### Task to complete
Go through the listing below and output exactly the line with "FFN_DIM = ((8", the line with "nrm(ks[15], (KV_LORA_RANK, H", and each line between; omit the rest.
----------------------------------------
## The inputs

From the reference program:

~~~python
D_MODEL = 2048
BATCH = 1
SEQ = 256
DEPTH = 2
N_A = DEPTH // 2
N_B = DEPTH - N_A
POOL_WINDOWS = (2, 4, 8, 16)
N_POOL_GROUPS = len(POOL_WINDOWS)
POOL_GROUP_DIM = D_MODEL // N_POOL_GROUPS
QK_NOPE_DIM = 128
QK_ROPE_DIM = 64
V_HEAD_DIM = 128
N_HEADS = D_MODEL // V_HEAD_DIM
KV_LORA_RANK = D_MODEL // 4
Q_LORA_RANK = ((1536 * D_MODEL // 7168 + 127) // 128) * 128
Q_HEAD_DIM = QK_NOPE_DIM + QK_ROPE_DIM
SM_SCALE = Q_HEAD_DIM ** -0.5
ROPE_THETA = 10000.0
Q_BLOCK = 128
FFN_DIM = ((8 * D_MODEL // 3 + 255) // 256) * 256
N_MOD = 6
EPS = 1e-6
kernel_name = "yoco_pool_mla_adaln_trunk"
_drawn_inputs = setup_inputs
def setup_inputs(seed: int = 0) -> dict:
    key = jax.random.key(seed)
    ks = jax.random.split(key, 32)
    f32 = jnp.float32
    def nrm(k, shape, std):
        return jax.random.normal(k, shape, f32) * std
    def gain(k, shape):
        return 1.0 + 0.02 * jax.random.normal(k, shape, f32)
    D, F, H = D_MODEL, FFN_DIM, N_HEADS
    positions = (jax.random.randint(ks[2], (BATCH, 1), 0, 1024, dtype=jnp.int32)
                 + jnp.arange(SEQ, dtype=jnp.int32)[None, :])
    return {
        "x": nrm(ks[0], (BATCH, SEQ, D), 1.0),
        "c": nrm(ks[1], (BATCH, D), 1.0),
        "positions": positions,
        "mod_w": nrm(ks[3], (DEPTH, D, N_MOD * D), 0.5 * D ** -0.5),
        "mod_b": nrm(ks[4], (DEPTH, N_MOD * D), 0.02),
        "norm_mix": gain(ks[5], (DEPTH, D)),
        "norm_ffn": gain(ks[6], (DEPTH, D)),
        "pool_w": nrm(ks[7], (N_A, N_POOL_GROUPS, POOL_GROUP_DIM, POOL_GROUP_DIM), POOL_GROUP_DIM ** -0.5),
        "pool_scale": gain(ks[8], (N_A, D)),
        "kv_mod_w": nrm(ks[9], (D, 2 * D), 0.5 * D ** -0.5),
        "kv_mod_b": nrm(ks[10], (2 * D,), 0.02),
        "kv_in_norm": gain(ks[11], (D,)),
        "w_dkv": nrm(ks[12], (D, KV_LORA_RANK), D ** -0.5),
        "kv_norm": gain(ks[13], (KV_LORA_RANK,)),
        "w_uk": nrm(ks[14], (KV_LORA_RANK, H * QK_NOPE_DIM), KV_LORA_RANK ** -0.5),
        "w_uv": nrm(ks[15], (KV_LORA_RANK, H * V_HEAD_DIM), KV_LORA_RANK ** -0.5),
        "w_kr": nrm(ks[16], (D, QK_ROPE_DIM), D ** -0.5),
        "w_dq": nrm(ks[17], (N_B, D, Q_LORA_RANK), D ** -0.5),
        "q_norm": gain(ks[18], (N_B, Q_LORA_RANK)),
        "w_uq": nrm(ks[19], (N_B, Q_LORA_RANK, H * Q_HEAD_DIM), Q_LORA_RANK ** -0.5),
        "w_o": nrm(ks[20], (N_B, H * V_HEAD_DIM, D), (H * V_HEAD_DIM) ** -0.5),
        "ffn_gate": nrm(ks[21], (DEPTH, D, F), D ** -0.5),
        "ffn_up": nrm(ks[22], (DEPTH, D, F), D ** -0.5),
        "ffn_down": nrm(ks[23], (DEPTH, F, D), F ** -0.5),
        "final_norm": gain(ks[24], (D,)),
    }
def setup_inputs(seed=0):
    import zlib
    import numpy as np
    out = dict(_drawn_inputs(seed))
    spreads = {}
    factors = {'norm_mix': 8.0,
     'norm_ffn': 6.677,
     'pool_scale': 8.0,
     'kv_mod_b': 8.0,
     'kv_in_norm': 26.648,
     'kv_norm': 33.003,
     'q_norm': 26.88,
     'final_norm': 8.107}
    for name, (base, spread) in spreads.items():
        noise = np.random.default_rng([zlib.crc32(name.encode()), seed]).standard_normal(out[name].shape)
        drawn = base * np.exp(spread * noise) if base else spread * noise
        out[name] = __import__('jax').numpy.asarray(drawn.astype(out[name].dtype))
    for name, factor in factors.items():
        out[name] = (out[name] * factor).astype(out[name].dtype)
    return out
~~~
----------------------------------------
### Solution
FFN_DIM = ((8 * D_MODEL // 3 + 255) // 256) * 256
N_MOD = 6
EPS = 1e-6
kernel_name = "yoco_pool_mla_adaln_trunk"
_drawn_inputs = setup_inputs
def setup_inputs(seed: int = 0) -> dict:
    key = jax.random.key(seed)
    ks = jax.random.split(key, 32)
    f32 = jnp.float32
    def nrm(k, shape, std):
        return jax.random.normal(k, shape, f32) * std
    def gain(k, shape):
        return 1.0 + 0.02 * jax.random.normal(k, shape, f32)
    D, F, H = D_MODEL, FFN_DIM, N_HEADS
    positions = (jax.random.randint(ks[2], (BATCH, 1), 0, 1024, dtype=jnp.int32)
                 + jnp.arange(SEQ, dtype=jnp.int32)[None, :])
    return {
        "x": nrm(ks[0], (BATCH, SEQ, D), 1.0),
        "c": nrm(ks[1], (BATCH, D), 1.0),
        "positions": positions,
        "mod_w": nrm(ks[3], (DEPTH, D, N_MOD * D), 0.5 * D ** -0.5),
        "mod_b": nrm(ks[4], (DEPTH, N_MOD * D), 0.02),
        "norm_mix": gain(ks[5], (DEPTH, D)),
        "norm_ffn": gain(ks[6], (DEPTH, D)),
        "pool_w": nrm(ks[7], (N_A, N_POOL_GROUPS, POOL_GROUP_DIM, POOL_GROUP_DIM), POOL_GROUP_DIM ** -0.5),
        "pool_scale": gain(ks[8], (N_A, D)),
        "kv_mod_w": nrm(ks[9], (D, 2 * D), 0.5 * D ** -0.5),
        "kv_mod_b": nrm(ks[10], (2 * D,), 0.02),
        "kv_in_norm": gain(ks[11], (D,)),
        "w_dkv": nrm(ks[12], (D, KV_LORA_RANK), D ** -0.5),
        "kv_norm": gain(ks[13], (KV_LORA_RANK,)),
        "w_uk": nrm(ks[14], (KV_LORA_RANK, H * QK_NOPE_DIM), KV_LORA_RANK ** -0.5),
        "w_uv": nrm(ks[15], (KV_LORA_RANK, H * V_HEAD_DIM), KV_LORA_RANK ** -0.5),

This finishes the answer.